Saved data entries
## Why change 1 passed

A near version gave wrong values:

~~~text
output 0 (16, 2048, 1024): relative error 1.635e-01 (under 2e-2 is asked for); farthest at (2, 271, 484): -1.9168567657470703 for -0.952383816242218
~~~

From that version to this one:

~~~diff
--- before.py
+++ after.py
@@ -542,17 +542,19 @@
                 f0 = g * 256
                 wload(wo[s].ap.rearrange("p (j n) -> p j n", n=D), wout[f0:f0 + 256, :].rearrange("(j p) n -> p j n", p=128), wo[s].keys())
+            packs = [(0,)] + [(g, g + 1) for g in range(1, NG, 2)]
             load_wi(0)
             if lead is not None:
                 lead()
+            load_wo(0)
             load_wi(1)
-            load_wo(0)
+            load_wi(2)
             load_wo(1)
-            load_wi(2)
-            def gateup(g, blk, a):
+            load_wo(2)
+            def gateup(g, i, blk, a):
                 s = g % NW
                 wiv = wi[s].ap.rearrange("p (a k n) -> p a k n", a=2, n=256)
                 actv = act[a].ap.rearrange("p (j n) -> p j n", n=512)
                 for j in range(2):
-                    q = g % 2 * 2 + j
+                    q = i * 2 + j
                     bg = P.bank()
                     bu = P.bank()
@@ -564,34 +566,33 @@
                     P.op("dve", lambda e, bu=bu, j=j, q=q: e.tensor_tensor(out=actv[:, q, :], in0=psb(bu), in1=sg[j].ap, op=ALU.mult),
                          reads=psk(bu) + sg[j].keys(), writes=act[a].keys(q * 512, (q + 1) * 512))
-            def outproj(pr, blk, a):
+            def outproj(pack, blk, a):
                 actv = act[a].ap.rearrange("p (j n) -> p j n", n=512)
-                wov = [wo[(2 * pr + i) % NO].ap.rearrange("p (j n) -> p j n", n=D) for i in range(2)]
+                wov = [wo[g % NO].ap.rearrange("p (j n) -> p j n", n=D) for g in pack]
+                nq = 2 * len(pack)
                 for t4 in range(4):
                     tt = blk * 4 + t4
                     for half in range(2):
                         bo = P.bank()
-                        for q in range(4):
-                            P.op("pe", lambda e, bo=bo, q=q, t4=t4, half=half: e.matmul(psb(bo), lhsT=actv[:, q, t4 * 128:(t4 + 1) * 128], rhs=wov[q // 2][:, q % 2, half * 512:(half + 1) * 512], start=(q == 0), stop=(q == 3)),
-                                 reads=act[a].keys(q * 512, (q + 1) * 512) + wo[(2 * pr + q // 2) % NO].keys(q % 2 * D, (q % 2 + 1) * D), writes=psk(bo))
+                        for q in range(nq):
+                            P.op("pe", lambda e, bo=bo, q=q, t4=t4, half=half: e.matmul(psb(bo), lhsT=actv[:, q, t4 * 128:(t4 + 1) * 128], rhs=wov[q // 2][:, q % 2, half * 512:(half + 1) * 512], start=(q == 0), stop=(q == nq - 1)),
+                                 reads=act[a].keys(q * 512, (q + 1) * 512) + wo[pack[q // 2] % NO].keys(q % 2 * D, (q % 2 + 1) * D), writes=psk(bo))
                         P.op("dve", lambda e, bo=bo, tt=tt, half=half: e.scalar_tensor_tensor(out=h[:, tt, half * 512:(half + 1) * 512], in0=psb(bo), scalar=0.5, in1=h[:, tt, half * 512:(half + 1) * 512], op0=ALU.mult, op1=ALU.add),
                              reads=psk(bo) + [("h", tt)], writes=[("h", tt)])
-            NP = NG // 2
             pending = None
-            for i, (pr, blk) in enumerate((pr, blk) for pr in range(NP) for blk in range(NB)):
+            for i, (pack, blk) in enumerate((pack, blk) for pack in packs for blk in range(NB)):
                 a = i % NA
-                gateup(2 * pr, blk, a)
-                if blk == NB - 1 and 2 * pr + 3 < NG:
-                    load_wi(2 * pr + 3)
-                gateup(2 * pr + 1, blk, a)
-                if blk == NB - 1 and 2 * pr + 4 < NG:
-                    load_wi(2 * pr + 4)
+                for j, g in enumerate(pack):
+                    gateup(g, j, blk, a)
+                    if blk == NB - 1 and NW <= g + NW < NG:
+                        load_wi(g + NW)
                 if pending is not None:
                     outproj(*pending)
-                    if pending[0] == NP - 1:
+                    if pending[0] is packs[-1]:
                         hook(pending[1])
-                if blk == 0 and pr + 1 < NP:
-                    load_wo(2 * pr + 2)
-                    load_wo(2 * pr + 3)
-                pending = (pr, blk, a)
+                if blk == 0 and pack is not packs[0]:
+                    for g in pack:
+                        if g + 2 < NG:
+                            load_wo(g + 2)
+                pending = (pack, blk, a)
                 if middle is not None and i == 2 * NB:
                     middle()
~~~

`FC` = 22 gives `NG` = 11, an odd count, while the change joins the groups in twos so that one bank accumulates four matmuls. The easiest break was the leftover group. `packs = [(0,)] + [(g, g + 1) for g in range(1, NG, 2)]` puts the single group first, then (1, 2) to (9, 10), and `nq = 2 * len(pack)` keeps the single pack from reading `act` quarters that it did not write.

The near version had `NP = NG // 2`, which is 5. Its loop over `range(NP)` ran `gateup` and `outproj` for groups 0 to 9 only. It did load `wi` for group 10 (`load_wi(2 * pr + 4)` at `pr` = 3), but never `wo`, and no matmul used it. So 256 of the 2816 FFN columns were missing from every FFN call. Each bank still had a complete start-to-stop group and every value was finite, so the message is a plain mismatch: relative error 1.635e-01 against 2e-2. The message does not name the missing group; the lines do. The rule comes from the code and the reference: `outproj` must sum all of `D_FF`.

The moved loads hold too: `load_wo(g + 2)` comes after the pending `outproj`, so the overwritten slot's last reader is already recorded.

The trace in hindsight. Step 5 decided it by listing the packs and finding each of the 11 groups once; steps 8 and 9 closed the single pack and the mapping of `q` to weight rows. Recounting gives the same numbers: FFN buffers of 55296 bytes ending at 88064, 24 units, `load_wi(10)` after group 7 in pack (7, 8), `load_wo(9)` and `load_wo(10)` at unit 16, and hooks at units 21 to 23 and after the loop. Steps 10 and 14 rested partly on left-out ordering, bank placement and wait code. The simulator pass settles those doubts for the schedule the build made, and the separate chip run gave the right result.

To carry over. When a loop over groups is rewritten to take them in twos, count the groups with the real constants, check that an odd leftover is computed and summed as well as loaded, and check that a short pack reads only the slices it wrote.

▶ What you need to do
Retype only this range exactly: the first line of the data through the line where "bg = P.bank()" appears.

▶ Exercise result
## Why change 1 passed

A near version gave wrong values:

~~~text
output 0 (16, 2048, 1024): relative error 1.635e-01 (under 2e-2 is asked for); farthest at (2, 271, 484): -1.9168567657470703 for -0.952383816242218
~~~

From that version to this one:

~~~diff
--- before.py
+++ after.py
@@ -542,17 +542,19 @@
                 f0 = g * 256
                 wload(wo[s].ap.rearrange("p (j n) -> p j n", n=D), wout[f0:f0 + 256, :].rearrange("(j p) n -> p j n", p=128), wo[s].keys())
+            packs = [(0,)] + [(g, g + 1) for g in range(1, NG, 2)]
             load_wi(0)
             if lead is not None:
                 lead()
+            load_wo(0)
             load_wi(1)
-            load_wo(0)
+            load_wi(2)
             load_wo(1)
-            load_wi(2)
-            def gateup(g, blk, a):
+            load_wo(2)
+            def gateup(g, i, blk, a):
                 s = g % NW
                 wiv = wi[s].ap.rearrange("p (a k n) -> p a k n", a=2, n=256)
                 actv = act[a].ap.rearrange("p (j n) -> p j n", n=512)
                 for j in range(2):
-                    q = g % 2 * 2 + j
+                    q = i * 2 + j
                     bg = P.bank()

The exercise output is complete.